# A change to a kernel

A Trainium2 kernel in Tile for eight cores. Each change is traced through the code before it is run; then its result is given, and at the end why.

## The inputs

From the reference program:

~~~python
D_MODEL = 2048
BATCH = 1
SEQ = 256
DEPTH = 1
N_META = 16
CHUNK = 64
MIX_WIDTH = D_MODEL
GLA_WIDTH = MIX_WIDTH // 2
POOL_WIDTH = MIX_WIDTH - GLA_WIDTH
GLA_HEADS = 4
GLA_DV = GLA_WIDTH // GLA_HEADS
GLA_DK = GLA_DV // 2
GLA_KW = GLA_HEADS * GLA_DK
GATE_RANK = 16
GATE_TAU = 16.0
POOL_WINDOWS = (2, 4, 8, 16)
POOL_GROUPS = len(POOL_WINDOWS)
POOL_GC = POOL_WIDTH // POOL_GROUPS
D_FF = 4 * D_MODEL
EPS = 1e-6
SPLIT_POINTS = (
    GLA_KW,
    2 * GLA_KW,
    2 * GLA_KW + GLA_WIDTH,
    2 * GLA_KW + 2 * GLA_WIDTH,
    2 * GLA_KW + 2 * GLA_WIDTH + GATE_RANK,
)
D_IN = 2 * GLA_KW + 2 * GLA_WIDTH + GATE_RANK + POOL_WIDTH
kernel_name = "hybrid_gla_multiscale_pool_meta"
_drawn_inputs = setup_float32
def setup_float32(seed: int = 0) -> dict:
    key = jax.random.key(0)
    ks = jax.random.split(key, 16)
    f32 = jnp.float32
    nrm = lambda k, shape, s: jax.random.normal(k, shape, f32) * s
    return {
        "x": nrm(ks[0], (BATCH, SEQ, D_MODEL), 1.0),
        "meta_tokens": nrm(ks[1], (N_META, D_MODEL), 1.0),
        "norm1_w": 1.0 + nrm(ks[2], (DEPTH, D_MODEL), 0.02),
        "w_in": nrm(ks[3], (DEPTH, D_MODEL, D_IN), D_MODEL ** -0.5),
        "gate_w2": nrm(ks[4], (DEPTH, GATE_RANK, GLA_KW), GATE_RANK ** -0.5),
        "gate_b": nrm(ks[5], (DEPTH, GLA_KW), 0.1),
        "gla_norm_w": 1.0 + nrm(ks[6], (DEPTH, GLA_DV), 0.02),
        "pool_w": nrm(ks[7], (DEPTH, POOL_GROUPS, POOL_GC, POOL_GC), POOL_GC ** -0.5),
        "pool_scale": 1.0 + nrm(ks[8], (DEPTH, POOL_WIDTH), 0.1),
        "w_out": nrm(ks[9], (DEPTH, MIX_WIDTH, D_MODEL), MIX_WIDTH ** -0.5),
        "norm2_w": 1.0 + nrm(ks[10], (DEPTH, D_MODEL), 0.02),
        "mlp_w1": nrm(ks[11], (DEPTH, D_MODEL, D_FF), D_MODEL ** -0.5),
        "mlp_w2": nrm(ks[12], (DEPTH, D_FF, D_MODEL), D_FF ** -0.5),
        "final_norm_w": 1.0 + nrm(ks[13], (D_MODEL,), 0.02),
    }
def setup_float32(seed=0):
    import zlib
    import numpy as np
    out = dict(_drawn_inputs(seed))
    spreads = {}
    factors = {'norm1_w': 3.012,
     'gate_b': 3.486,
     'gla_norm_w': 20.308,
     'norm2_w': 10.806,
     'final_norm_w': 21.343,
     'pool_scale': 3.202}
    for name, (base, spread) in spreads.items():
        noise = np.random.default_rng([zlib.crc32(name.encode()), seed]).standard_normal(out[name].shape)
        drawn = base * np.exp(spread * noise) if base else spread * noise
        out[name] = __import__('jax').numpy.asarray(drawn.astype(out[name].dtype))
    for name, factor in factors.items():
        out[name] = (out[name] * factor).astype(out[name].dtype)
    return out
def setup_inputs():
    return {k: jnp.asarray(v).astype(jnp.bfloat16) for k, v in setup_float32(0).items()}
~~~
= = = =
Among the records above, a stretch begins at the line containing "GLA_KW = GLA_HEADS * GLA_DK" and ends at the line containing "D_IN = 2 * GLA_KW". Restate that stretch word for word, and nothing else.

■ Solution
GLA_KW = GLA_HEADS * GLA_DK
GATE_RANK = 16
GATE_TAU = 16.0
POOL_WINDOWS = (2, 4, 8, 16)
POOL_GROUPS = len(POOL_WINDOWS)
POOL_GC = POOL_WIDTH // POOL_GROUPS
D_FF = 4 * D_MODEL
EPS = 1e-6
SPLIT_POINTS = (
    GLA_KW,
    2 * GLA_KW,
    2 * GLA_KW + GLA_WIDTH,
    2 * GLA_KW + 2 * GLA_WIDTH,
    2 * GLA_KW + 2 * GLA_WIDTH + GATE_RANK,
)
D_IN = 2 * GLA_KW + 2 * GLA_WIDTH + GATE_RANK + POOL_WIDTH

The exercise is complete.